Problem description -> Without omitting anything, copy the data exactly.

----- Provided data

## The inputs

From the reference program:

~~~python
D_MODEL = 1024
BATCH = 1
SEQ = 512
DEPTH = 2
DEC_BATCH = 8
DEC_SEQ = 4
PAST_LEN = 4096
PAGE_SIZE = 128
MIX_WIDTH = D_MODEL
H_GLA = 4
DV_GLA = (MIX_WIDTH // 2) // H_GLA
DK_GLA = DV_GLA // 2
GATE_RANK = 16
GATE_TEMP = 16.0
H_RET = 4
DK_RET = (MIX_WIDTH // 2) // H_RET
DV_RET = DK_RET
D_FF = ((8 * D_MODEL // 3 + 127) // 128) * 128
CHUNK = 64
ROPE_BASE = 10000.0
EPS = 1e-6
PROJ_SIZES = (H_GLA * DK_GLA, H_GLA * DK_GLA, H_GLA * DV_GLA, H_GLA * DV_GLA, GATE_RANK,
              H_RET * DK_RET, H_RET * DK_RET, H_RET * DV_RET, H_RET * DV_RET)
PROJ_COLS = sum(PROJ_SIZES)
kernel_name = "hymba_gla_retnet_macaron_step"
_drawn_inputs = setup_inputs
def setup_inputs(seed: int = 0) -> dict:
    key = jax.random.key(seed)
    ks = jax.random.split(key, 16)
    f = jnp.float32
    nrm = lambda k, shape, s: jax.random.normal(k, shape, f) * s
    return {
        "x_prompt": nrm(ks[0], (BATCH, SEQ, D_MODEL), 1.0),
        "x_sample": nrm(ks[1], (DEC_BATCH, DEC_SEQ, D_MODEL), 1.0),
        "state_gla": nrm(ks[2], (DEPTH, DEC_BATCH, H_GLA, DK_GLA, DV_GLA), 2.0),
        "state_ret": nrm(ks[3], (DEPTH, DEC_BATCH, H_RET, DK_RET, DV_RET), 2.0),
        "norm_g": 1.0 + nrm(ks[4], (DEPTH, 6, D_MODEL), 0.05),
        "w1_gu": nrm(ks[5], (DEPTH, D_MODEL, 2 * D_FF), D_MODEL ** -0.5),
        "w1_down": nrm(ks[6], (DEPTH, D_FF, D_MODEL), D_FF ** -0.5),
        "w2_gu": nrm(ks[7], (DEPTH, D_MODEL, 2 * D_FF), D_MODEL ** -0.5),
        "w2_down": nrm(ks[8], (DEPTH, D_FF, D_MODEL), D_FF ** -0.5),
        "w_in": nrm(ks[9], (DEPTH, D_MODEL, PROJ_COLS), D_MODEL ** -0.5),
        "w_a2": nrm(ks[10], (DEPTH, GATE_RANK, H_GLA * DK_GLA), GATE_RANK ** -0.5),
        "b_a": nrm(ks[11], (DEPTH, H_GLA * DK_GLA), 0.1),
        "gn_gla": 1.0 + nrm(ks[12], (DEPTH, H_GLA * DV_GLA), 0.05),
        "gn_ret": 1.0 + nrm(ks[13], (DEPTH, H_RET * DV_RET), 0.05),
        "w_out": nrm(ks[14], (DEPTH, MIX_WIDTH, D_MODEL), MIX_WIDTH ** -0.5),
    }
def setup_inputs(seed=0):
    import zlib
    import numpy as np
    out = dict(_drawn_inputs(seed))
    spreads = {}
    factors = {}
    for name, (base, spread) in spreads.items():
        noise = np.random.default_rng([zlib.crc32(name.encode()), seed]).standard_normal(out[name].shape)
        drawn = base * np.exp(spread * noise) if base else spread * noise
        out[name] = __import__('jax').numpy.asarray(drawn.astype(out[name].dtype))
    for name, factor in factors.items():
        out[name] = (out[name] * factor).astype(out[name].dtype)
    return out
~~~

----------

Result for this task ->
## The inputs

From the reference program:

~~~python
D_MODEL = 1024
BATCH = 1
SEQ = 512
DEPTH = 2
DEC_BATCH = 8
DEC_SEQ = 4
PAST_LEN = 4096
PAGE_SIZE = 128
MIX_WIDTH = D_MODEL
H_GLA = 4
DV_GLA = (MIX_WIDTH // 2) // H_GLA
DK_GLA = DV_GLA // 2
GATE_RANK = 16
GATE_TEMP = 16.0
H_RET = 4
DK_RET = (MIX_WIDTH // 2) // H_RET
DV_RET = DK_RET
D_FF = ((8 * D_MODEL // 3 + 127) // 128) * 128
CHUNK = 64
ROPE_BASE = 10000.0
EPS = 1e-6
PROJ_SIZES = (H_GLA * DK_GLA, H_GLA * DK_GLA, H_GLA * DV_GLA, H_GLA * DV_GLA, GATE_RANK,
              H_RET * DK_RET, H_RET * DK_RET, H_RET * DV_RET, H_RET * DV_RET)
PROJ_COLS = sum(PROJ_SIZES)
kernel_name = "hymba_gla_retnet_macaron_step"
_drawn_inputs = setup_inputs
def setup_inputs(seed: int = 0) -> dict:
    key = jax.random.key(seed)
    ks = jax.random.split(key, 16)
    f = jnp.float32
    nrm = lambda k, shape, s: jax.random.normal(k, shape, f) * s
    return {
        "x_prompt": nrm(ks[0], (BATCH, SEQ, D_MODEL), 1.0),
        "x_sample": nrm(ks[1], (DEC_BATCH, DEC_SEQ, D_MODEL), 1.0),
        "state_gla": nrm(ks[2], (DEPTH, DEC_BATCH, H_GLA, DK_GLA, DV_GLA), 2.0),
        "state_ret": nrm(ks[3], (DEPTH, DEC_BATCH, H_RET, DK_RET, DV_RET), 2.0),
        "norm_g": 1.0 + nrm(ks[4], (DEPTH, 6, D_MODEL), 0.05),
        "w1_gu": nrm(ks[5], (DEPTH, D_MODEL, 2 * D_FF), D_MODEL ** -0.5),
        "w1_down": nrm(ks[6], (DEPTH, D_FF, D_MODEL), D_FF ** -0.5),
        "w2_gu": nrm(ks[7], (DEPTH, D_MODEL, 2 * D_FF), D_MODEL ** -0.5),
        "w2_down": nrm(ks[8], (DEPTH, D_FF, D_MODEL), D_FF ** -0.5),
        "w_in": nrm(ks[9], (DEPTH, D_MODEL, PROJ_COLS), D_MODEL ** -0.5),
        "w_a2": nrm(ks[10], (DEPTH, GATE_RANK, H_GLA * DK_GLA), GATE_RANK ** -0.5),
        "b_a": nrm(ks[11], (DEPTH, H_GLA * DK_GLA), 0.1),
        "gn_gla": 1.0 + nrm(ks[12], (DEPTH, H_GLA * DV_GLA), 0.05),
        "gn_ret": 1.0 + nrm(ks[13], (DEPTH, H_RET * DV_RET), 0.05),
        "w_out": nrm(ks[14], (DEPTH, MIX_WIDTH, D_MODEL), MIX_WIDTH ** -0.5),
    }
def setup_inputs(seed=0):
    import zlib
    import numpy as np
    out = dict(_drawn_inputs(seed))
    spreads = {}
    factors = {}
    for name, (base, spread) in spreads.items():
        noise = np.random.default_rng([zlib.crc32(name.encode()), seed]).standard_normal(out[name].shape)
        drawn = base * np.exp(spread * noise) if base else spread * noise
        out[name] = __import__('jax').numpy.asarray(drawn.astype(out[name].dtype))
    for name, factor in factors.items():
        out[name] = (out[name] * factor).astype(out[name].dtype)
    return out
~~~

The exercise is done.